• _Required action_
Write out exactly the lines below that run from the one containing "The reference program's" through the one containing "w_out: float32 [2, 1024, 1024]", both included, with no other lines.

*** Opening of Listed records ***

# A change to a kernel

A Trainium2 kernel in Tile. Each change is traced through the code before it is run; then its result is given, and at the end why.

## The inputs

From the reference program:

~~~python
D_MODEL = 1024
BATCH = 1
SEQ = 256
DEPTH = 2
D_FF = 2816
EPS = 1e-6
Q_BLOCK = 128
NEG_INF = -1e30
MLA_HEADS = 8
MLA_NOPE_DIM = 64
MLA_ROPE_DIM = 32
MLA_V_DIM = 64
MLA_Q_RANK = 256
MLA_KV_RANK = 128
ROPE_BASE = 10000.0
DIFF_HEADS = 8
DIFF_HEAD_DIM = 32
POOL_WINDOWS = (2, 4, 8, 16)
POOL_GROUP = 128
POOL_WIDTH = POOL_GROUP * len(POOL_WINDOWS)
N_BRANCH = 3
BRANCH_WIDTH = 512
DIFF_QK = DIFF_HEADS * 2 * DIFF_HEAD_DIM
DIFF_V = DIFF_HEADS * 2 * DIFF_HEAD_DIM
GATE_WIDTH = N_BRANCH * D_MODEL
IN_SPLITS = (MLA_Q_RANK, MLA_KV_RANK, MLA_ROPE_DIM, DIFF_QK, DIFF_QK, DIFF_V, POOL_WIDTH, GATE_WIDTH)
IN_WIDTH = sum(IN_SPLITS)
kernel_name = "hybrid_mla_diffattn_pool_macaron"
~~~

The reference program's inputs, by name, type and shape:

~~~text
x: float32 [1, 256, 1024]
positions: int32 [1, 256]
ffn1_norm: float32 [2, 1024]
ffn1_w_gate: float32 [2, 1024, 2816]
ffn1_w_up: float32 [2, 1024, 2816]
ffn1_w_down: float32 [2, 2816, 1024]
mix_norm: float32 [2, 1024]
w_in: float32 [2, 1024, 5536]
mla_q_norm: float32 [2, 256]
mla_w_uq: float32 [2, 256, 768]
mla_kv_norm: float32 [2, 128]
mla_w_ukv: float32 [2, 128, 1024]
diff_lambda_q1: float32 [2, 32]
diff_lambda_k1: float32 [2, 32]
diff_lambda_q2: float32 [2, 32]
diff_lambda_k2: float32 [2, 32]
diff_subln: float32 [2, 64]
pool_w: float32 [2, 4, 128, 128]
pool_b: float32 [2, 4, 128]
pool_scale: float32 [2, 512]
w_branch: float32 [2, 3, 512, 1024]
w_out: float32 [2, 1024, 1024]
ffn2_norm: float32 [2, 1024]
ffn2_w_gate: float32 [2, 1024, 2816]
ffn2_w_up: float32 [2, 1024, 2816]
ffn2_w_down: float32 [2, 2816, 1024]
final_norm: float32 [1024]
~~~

*** Close of Listed records ***

• _Exercise output_
The reference program's inputs, by name, type and shape:

~~~text
x: float32 [1, 256, 1024]
positions: int32 [1, 256]
ffn1_norm: float32 [2, 1024]
ffn1_w_gate: float32 [2, 1024, 2816]
ffn1_w_up: float32 [2, 1024, 2816]
ffn1_w_down: float32 [2, 2816, 1024]
mix_norm: float32 [2, 1024]
w_in: float32 [2, 1024, 5536]
mla_q_norm: float32 [2, 256]
mla_w_uq: float32 [2, 256, 768]
mla_kv_norm: float32 [2, 128]
mla_w_ukv: float32 [2, 128, 1024]
diff_lambda_q1: float32 [2, 32]
diff_lambda_k1: float32 [2, 32]
diff_lambda_q2: float32 [2, 32]
diff_lambda_k2: float32 [2, 32]
diff_subln: float32 [2, 64]
pool_w: float32 [2, 4, 128, 128]
pool_b: float32 [2, 4, 128]
pool_scale: float32 [2, 512]
w_branch: float32 [2, 3, 512, 1024]
w_out: float32 [2, 1024, 1024]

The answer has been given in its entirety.